■ **Task directions**:
Tell how many lines in these records contain the string "gives", with only the number as the reply.

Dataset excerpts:
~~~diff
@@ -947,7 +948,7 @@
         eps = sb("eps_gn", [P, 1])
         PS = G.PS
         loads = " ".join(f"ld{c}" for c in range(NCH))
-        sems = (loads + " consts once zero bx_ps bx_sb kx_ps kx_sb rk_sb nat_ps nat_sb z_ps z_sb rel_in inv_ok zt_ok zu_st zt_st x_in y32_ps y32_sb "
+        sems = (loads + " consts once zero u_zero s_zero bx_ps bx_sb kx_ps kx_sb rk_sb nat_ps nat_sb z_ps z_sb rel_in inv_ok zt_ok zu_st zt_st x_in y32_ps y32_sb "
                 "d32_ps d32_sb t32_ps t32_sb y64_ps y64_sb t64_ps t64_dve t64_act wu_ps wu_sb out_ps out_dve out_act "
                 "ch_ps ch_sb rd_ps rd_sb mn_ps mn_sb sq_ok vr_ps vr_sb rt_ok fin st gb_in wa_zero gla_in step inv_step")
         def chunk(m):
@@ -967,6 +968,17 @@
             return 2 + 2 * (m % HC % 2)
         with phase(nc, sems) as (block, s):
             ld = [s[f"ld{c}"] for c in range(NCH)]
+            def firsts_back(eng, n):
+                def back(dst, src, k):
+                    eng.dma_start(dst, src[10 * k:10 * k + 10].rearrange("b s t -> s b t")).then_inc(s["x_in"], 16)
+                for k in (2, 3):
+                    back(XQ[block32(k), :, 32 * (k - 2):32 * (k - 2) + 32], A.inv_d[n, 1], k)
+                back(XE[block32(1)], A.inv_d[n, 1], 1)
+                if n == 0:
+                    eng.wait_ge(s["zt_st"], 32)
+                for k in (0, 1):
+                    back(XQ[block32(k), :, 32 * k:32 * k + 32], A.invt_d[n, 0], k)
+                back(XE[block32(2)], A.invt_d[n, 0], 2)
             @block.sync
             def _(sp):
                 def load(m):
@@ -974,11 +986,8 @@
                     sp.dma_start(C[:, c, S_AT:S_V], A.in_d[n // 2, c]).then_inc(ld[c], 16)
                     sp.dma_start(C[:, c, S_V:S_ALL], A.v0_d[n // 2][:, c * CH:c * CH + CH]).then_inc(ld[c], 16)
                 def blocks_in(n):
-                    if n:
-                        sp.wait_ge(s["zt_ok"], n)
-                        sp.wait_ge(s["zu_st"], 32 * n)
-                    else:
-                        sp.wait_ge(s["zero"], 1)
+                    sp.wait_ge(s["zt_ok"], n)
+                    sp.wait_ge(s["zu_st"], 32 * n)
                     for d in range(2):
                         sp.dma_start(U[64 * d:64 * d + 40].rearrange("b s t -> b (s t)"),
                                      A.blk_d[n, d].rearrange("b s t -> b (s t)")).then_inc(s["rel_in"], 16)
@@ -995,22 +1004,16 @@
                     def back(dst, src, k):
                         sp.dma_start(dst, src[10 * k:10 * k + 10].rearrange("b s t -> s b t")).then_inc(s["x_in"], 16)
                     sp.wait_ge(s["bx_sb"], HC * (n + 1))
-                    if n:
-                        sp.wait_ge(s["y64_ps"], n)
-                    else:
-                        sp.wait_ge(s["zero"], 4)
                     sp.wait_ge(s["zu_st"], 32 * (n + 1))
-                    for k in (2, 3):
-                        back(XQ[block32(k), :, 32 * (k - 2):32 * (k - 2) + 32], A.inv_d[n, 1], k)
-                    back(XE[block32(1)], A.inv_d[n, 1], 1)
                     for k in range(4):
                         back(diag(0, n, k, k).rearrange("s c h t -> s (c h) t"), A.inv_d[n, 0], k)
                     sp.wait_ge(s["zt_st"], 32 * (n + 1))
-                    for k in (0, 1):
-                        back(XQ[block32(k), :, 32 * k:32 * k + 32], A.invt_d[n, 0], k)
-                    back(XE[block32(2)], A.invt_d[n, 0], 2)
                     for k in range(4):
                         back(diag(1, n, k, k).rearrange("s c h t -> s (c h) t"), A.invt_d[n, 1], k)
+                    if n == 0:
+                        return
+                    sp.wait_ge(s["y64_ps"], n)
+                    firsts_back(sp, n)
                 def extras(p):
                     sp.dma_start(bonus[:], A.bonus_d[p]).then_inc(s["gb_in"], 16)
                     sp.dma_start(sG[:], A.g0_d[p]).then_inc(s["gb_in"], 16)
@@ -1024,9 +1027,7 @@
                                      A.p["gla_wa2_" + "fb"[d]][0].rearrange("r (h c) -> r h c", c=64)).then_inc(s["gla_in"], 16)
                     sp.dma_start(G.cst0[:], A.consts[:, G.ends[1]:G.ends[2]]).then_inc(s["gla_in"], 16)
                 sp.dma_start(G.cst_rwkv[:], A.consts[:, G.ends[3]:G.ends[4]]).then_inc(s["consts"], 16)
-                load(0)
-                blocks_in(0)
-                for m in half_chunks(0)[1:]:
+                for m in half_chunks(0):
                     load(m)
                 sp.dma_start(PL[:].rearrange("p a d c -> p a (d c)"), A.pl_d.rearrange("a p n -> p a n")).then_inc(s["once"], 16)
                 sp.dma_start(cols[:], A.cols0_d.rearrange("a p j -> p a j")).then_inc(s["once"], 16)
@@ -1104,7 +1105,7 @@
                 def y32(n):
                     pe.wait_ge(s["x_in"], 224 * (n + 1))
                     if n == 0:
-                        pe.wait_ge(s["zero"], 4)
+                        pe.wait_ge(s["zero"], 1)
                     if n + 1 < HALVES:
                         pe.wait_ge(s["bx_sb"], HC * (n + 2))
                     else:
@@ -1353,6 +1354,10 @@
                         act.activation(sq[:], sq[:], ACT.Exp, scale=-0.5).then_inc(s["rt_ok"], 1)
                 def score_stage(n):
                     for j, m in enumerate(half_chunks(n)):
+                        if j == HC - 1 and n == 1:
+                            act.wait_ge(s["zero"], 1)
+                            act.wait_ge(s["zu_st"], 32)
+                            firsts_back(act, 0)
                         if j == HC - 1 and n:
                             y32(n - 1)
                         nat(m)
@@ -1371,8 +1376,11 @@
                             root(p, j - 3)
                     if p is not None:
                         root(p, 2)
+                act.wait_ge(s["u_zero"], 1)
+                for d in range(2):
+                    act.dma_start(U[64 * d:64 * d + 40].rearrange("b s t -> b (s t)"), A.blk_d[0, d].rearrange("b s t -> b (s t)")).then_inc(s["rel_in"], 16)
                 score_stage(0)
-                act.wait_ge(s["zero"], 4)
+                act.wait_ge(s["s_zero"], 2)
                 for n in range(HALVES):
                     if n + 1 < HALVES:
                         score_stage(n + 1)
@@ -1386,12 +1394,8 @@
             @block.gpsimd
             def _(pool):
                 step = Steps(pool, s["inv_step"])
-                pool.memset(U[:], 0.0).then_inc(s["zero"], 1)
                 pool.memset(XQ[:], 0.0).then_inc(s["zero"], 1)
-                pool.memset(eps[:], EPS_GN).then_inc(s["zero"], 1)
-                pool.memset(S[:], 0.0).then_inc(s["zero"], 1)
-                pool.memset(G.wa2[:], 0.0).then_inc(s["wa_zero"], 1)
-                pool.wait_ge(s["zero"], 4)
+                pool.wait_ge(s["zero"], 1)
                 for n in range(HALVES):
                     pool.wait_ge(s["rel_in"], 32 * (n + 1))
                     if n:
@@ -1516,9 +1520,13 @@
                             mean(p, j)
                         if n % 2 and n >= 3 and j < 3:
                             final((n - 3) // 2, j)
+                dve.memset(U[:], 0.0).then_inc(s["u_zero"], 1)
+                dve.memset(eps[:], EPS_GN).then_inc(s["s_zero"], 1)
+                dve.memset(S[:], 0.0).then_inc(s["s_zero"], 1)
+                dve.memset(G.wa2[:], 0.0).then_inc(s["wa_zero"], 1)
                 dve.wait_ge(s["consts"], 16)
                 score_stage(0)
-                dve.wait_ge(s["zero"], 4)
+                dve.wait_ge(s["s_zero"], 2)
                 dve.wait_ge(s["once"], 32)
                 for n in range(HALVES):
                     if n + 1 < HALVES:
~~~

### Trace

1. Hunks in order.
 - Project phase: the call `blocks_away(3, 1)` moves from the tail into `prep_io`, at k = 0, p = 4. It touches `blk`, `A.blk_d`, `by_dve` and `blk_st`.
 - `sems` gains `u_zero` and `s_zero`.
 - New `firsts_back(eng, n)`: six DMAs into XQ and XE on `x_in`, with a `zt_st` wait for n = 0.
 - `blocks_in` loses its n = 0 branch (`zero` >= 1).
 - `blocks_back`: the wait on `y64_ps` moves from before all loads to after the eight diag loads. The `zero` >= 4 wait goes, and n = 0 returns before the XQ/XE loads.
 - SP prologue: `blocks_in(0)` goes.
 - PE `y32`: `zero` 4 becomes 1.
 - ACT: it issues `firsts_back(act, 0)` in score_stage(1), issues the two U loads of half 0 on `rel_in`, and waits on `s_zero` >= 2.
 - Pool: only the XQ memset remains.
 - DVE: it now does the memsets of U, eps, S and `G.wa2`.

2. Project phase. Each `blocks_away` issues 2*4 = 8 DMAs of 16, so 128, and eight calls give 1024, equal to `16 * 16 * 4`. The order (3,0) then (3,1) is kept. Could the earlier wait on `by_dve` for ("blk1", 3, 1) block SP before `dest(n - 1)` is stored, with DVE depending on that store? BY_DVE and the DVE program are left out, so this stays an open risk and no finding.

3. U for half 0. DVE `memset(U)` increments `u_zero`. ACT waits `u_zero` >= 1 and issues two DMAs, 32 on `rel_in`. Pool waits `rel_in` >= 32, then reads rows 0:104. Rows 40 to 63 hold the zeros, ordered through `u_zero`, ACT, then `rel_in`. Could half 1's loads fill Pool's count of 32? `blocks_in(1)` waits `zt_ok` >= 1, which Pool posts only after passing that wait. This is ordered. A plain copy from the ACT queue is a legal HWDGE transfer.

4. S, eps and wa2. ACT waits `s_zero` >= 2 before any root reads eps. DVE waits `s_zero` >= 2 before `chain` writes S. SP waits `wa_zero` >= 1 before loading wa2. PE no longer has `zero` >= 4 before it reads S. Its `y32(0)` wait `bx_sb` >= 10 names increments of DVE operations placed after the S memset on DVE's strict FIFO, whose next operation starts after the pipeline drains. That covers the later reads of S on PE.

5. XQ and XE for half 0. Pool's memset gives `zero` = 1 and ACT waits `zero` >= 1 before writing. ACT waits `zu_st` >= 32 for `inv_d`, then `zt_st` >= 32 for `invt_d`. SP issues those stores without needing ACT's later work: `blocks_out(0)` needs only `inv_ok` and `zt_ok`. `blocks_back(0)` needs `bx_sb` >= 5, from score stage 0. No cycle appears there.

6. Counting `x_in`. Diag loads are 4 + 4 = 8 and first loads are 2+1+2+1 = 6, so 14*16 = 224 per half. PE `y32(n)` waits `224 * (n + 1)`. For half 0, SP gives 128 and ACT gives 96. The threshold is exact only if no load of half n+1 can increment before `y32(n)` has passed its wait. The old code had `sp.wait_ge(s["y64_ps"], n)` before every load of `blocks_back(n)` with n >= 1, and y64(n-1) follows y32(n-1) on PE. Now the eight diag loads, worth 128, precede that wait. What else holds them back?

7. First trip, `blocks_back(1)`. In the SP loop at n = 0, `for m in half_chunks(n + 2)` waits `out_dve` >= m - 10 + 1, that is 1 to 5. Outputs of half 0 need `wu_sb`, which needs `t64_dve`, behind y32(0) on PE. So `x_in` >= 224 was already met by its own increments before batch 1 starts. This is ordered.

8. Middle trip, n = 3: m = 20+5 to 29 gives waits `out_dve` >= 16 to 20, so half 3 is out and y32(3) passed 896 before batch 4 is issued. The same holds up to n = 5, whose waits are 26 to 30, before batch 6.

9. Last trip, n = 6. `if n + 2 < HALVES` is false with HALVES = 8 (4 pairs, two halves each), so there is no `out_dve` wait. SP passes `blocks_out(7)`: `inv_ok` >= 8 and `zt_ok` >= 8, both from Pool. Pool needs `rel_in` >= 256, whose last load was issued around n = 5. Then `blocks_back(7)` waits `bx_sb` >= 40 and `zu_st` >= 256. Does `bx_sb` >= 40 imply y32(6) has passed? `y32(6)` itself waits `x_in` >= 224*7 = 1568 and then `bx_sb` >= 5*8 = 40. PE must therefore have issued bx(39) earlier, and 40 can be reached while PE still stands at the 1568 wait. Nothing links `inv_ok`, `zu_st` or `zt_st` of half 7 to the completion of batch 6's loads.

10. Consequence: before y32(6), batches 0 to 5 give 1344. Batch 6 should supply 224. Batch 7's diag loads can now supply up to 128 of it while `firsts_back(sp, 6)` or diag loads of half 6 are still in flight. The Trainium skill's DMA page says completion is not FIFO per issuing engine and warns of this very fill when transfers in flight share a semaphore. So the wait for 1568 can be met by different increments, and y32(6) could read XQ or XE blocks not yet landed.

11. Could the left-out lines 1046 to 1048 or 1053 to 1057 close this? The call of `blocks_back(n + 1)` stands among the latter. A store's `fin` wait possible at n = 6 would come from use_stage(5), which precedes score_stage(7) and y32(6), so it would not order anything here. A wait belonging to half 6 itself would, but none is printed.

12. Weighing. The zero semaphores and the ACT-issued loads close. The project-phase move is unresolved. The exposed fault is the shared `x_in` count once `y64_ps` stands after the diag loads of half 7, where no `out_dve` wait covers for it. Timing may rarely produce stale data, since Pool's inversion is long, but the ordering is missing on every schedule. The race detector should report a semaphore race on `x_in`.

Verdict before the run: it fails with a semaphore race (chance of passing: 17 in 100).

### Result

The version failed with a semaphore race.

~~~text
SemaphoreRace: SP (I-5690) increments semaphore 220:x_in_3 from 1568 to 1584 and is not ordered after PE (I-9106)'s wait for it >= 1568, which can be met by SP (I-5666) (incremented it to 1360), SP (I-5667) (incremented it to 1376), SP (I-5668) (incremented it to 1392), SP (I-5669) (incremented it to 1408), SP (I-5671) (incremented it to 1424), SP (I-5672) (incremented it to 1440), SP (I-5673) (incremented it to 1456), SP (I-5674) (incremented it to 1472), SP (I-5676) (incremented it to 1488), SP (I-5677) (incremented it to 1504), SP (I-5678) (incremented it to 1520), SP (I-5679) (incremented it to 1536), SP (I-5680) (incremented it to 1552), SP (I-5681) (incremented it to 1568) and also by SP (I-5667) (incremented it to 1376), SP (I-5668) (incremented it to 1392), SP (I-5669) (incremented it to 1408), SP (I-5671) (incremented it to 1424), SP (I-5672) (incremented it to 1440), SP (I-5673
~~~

■ **Written response**:
3